Data items:
....
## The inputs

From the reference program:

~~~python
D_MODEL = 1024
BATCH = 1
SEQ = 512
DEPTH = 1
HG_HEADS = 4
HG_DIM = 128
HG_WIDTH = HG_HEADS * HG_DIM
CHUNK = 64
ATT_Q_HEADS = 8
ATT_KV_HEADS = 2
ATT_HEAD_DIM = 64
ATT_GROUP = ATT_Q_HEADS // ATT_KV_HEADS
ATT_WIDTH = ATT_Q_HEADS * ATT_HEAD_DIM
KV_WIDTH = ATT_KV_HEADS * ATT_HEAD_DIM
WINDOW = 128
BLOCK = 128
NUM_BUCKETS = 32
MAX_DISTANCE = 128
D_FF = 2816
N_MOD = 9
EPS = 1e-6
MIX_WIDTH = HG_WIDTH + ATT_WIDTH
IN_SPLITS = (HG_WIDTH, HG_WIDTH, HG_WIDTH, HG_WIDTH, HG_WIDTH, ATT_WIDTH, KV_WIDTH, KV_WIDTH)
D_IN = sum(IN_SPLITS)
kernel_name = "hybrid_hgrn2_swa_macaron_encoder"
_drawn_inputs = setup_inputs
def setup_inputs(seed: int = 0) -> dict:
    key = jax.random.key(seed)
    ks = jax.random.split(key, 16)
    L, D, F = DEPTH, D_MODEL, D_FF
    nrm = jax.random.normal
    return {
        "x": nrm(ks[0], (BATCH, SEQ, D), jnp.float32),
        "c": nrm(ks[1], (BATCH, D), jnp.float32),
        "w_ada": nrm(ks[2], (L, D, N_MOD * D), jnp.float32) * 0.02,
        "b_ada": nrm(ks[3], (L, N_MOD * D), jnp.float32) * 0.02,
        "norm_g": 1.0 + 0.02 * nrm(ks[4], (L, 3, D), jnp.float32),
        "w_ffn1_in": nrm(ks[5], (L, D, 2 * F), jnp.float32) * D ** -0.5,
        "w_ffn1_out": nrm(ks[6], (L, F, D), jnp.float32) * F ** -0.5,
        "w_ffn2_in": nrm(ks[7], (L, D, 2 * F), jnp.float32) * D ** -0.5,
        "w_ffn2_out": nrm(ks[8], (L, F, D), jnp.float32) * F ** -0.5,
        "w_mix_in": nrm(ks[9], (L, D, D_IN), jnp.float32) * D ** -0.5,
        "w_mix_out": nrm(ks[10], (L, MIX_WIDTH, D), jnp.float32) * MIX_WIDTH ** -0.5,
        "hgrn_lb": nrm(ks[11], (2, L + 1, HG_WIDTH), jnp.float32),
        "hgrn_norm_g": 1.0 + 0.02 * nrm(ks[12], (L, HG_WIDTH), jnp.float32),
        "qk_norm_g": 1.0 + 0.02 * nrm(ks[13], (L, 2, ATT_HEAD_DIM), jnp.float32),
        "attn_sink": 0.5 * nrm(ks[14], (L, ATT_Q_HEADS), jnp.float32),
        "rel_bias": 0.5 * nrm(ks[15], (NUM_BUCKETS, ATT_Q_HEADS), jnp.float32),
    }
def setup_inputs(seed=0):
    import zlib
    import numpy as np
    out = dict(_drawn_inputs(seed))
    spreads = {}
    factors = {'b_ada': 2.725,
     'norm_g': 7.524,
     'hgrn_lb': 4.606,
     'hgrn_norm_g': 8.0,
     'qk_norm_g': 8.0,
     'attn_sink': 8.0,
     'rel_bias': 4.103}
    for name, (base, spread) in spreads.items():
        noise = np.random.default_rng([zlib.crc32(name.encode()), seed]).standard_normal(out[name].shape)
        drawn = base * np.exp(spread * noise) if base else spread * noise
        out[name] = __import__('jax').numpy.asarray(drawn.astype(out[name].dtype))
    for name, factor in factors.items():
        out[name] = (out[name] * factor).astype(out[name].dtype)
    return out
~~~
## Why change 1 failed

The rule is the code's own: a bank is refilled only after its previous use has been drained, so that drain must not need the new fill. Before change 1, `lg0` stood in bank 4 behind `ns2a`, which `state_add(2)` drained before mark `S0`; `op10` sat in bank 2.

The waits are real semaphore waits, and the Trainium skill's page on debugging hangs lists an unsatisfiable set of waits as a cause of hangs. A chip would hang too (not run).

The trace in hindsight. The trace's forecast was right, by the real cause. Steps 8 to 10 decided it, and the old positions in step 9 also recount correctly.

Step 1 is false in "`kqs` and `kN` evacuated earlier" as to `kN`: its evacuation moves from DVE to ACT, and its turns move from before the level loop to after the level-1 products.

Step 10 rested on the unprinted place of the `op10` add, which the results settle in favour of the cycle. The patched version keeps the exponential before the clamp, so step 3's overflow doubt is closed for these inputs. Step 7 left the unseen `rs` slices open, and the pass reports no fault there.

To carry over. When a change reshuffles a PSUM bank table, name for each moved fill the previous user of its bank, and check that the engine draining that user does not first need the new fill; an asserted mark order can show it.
....
_PROMPT_.
How many lines in the records hold the string "cause"? Answer with only that number.

_REPLY TO THE TASK_.
2